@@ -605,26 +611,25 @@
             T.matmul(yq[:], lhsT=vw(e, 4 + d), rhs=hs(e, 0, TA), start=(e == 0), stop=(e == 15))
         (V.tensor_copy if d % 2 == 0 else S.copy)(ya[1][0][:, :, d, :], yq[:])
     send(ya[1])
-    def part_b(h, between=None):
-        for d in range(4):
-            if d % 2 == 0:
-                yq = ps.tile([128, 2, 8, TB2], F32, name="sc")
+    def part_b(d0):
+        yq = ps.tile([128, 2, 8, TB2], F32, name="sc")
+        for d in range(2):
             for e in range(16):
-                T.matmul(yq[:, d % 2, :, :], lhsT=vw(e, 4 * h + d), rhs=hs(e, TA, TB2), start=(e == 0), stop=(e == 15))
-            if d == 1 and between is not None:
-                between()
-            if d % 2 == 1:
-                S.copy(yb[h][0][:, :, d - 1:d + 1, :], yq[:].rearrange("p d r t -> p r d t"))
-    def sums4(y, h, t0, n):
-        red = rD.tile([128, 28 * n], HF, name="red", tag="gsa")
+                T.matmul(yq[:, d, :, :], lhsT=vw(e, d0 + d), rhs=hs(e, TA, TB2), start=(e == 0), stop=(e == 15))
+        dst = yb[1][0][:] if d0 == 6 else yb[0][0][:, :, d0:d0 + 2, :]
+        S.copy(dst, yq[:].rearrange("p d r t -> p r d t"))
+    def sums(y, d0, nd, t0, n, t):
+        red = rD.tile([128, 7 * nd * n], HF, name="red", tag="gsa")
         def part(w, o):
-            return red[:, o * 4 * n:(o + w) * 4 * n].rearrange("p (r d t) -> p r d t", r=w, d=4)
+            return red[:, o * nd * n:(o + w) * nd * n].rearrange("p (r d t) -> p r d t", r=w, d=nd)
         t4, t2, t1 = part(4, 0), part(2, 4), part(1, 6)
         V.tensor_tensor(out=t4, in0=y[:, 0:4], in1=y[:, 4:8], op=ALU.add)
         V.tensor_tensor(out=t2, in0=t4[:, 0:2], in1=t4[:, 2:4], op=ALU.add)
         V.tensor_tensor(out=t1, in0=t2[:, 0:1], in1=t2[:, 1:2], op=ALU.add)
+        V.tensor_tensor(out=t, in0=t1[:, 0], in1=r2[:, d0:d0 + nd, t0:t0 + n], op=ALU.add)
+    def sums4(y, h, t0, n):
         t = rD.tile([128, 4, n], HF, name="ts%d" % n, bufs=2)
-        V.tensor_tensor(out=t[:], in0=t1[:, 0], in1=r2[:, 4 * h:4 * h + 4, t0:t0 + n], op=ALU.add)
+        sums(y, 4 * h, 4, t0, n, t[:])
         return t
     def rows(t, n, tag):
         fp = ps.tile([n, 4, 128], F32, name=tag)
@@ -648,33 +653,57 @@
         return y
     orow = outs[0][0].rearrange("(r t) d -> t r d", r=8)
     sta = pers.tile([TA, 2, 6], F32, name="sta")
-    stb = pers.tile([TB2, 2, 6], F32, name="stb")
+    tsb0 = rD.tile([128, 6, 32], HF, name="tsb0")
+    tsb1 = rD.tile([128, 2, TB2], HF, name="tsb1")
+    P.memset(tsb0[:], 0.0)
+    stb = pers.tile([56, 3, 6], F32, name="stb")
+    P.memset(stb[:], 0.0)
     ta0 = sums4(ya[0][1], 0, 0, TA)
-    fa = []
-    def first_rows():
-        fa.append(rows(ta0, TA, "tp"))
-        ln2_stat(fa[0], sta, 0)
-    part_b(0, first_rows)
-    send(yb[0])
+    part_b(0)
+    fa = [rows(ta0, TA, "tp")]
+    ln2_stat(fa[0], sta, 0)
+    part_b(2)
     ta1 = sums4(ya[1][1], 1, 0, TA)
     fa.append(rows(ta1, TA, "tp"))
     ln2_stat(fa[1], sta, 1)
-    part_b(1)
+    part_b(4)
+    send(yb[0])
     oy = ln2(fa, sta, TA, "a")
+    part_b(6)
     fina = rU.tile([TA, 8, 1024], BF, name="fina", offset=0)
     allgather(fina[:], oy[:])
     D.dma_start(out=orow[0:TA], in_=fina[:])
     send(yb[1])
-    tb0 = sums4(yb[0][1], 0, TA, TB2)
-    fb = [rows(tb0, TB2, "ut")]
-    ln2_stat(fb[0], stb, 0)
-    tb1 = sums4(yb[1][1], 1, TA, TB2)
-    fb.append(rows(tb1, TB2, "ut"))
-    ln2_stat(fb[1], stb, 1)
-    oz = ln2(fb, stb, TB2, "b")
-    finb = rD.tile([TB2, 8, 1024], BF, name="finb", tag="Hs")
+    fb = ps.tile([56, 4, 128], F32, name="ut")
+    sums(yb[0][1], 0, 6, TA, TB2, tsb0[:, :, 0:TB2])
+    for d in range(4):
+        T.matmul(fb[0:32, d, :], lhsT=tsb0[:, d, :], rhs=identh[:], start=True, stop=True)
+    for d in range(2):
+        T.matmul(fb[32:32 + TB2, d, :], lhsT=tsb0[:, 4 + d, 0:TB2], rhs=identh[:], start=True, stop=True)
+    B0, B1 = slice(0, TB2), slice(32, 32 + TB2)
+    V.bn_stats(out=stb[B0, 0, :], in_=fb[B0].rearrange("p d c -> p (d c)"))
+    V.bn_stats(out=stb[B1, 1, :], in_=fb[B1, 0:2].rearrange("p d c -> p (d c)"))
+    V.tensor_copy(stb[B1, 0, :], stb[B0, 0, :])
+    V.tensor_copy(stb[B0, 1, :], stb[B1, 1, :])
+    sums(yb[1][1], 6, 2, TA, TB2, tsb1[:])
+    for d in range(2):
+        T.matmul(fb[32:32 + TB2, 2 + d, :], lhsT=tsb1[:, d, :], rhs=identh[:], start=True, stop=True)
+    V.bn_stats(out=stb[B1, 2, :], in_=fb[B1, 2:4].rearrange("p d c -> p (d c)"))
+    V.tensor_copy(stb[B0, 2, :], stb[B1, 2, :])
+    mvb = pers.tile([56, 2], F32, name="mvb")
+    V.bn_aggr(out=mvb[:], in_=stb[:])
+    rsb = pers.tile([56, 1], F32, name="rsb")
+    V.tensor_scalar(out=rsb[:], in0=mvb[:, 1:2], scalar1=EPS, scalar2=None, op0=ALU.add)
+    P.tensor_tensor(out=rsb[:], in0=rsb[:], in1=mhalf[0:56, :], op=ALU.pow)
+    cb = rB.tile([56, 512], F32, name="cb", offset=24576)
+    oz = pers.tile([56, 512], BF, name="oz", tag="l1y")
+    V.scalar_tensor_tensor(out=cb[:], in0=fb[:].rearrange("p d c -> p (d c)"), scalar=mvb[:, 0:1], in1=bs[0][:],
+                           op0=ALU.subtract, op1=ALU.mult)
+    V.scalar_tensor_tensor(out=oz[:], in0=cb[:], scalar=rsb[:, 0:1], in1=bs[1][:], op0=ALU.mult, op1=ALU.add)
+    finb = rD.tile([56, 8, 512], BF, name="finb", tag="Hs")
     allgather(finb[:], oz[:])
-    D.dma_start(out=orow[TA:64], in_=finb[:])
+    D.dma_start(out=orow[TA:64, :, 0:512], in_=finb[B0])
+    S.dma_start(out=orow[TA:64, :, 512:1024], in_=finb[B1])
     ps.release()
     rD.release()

Exercise aim:
Repeat the material word for word.

Solved exercise:
@@ -605,26 +611,25 @@
             T.matmul(yq[:], lhsT=vw(e, 4 + d), rhs=hs(e, 0, TA), start=(e == 0), stop=(e == 15))
         (V.tensor_copy if d % 2 == 0 else S.copy)(ya[1][0][:, :, d, :], yq[:])
     send(ya[1])
-    def part_b(h, between=None):
-        for d in range(4):
-            if d % 2 == 0:
-                yq = ps.tile([128, 2, 8, TB2], F32, name="sc")
+    def part_b(d0):
+        yq = ps.tile([128, 2, 8, TB2], F32, name="sc")
+        for d in range(2):
             for e in range(16):
-                T.matmul(yq[:, d % 2, :, :], lhsT=vw(e, 4 * h + d), rhs=hs(e, TA, TB2), start=(e == 0), stop=(e == 15))
-            if d == 1 and between is not None:
-                between()
-            if d % 2 == 1:
-                S.copy(yb[h][0][:, :, d - 1:d + 1, :], yq[:].rearrange("p d r t -> p r d t"))
-    def sums4(y, h, t0, n):
-        red = rD.tile([128, 28 * n], HF, name="red", tag="gsa")
+                T.matmul(yq[:, d, :, :], lhsT=vw(e, d0 + d), rhs=hs(e, TA, TB2), start=(e == 0), stop=(e == 15))
+        dst = yb[1][0][:] if d0 == 6 else yb[0][0][:, :, d0:d0 + 2, :]
+        S.copy(dst, yq[:].rearrange("p d r t -> p r d t"))
+    def sums(y, d0, nd, t0, n, t):
+        red = rD.tile([128, 7 * nd * n], HF, name="red", tag="gsa")
         def part(w, o):
-            return red[:, o * 4 * n:(o + w) * 4 * n].rearrange("p (r d t) -> p r d t", r=w, d=4)
+            return red[:, o * nd * n:(o + w) * nd * n].rearrange("p (r d t) -> p r d t", r=w, d=nd)
         t4, t2, t1 = part(4, 0), part(2, 4), part(1, 6)
         V.tensor_tensor(out=t4, in0=y[:, 0:4], in1=y[:, 4:8], op=ALU.add)
         V.tensor_tensor(out=t2, in0=t4[:, 0:2], in1=t4[:, 2:4], op=ALU.add)
         V.tensor_tensor(out=t1, in0=t2[:, 0:1], in1=t2[:, 1:2], op=ALU.add)
+        V.tensor_tensor(out=t, in0=t1[:, 0], in1=r2[:, d0:d0 + nd, t0:t0 + n], op=ALU.add)
+    def sums4(y, h, t0, n):
         t = rD.tile([128, 4, n], HF, name="ts%d" % n, bufs=2)
-        V.tensor_tensor(out=t[:], in0=t1[:, 0], in1=r2[:, 4 * h:4 * h + 4, t0:t0 + n], op=ALU.add)
+        sums(y, 4 * h, 4, t0, n, t[:])
         return t
     def rows(t, n, tag):
         fp = ps.tile([n, 4, 128], F32, name=tag)
@@ -648,33 +653,57 @@
         return y
     orow = outs[0][0].rearrange("(r t) d -> t r d", r=8)
     sta = pers.tile([TA, 2, 6], F32, name="sta")
-    stb = pers.tile([TB2, 2, 6], F32, name="stb")
+    tsb0 = rD.tile([128, 6, 32], HF, name="tsb0")
+    tsb1 = rD.tile([128, 2, TB2], HF, name="tsb1")
+    P.memset(tsb0[:], 0.0)
+    stb = pers.tile([56, 3, 6], F32, name="stb")
+    P.memset(stb[:], 0.0)
     ta0 = sums4(ya[0][1], 0, 0, TA)
-    fa = []
-    def first_rows():
-        fa.append(rows(ta0, TA, "tp"))
-        ln2_stat(fa[0], sta, 0)
-    part_b(0, first_rows)
-    send(yb[0])
+    part_b(0)
+    fa = [rows(ta0, TA, "tp")]
+    ln2_stat(fa[0], sta, 0)
+    part_b(2)
     ta1 = sums4(ya[1][1], 1, 0, TA)
     fa.append(rows(ta1, TA, "tp"))
     ln2_stat(fa[1], sta, 1)
-    part_b(1)
+    part_b(4)
+    send(yb[0])
     oy = ln2(fa, sta, TA, "a")
+    part_b(6)
     fina = rU.tile([TA, 8, 1024], BF, name="fina", offset=0)
     allgather(fina[:], oy[:])
     D.dma_start(out=orow[0:TA], in_=fina[:])
     send(yb[1])
-    tb0 = sums4(yb[0][1], 0, TA, TB2)
-    fb = [rows(tb0, TB2, "ut")]
-    ln2_stat(fb[0], stb, 0)
-    tb1 = sums4(yb[1][1], 1, TA, TB2)
-    fb.append(rows(tb1, TB2, "ut"))
-    ln2_stat(fb[1], stb, 1)
-    oz = ln2(fb, stb, TB2, "b")
-    finb = rD.tile([TB2, 8, 1024], BF, name="finb", tag="Hs")
+    fb = ps.tile([56, 4, 128], F32, name="ut")
+    sums(yb[0][1], 0, 6, TA, TB2, tsb0[:, :, 0:TB2])
+    for d in range(4):
+        T.matmul(fb[0:32, d, :], lhsT=tsb0[:, d, :], rhs=identh[:], start=True, stop=True)
+    for d in range(2):
+        T.matmul(fb[32:32 + TB2, d, :], lhsT=tsb0[:, 4 + d, 0:TB2], rhs=identh[:], start=True, stop=True)
+    B0, B1 = slice(0, TB2), slice(32, 32 + TB2)
+    V.bn_stats(out=stb[B0, 0, :], in_=fb[B0].rearrange("p d c -> p (d c)"))
+    V.bn_stats(out=stb[B1, 1, :], in_=fb[B1, 0:2].rearrange("p d c -> p (d c)"))
+    V.tensor_copy(stb[B1, 0, :], stb[B0, 0, :])
+    V.tensor_copy(stb[B0, 1, :], stb[B1, 1, :])
+    sums(yb[1][1], 6, 2, TA, TB2, tsb1[:])
+    for d in range(2):
+        T.matmul(fb[32:32 + TB2, 2 + d, :], lhsT=tsb1[:, d, :], rhs=identh[:], start=True, stop=True)
+    V.bn_stats(out=stb[B1, 2, :], in_=fb[B1, 2:4].rearrange("p d c -> p (d c)"))
+    V.tensor_copy(stb[B0, 2, :], stb[B1, 2, :])
+    mvb = pers.tile([56, 2], F32, name="mvb")
+    V.bn_aggr(out=mvb[:], in_=stb[:])
+    rsb = pers.tile([56, 1], F32, name="rsb")
+    V.tensor_scalar(out=rsb[:], in0=mvb[:, 1:2], scalar1=EPS, scalar2=None, op0=ALU.add)
+    P.tensor_tensor(out=rsb[:], in0=rsb[:], in1=mhalf[0:56, :], op=ALU.pow)
+    cb = rB.tile([56, 512], F32, name="cb", offset=24576)
+    oz = pers.tile([56, 512], BF, name="oz", tag="l1y")
+    V.scalar_tensor_tensor(out=cb[:], in0=fb[:].rearrange("p d c -> p (d c)"), scalar=mvb[:, 0:1], in1=bs[0][:],
+                           op0=ALU.subtract, op1=ALU.mult)
+    V.scalar_tensor_tensor(out=oz[:], in0=cb[:], scalar=rsb[:, 0:1], in1=bs[1][:], op0=ALU.mult, op1=ALU.add)
+    finb = rD.tile([56, 8, 512], BF, name="finb", tag="Hs")
     allgather(finb[:], oz[:])
-    D.dma_start(out=orow[TA:64], in_=finb[:])
+    D.dma_start(out=orow[TA:64, :, 0:512], in_=finb[B0])
+    S.dma_start(out=orow[TA:64, :, 512:1024], in_=finb[B1])
     ps.release()
     rD.release()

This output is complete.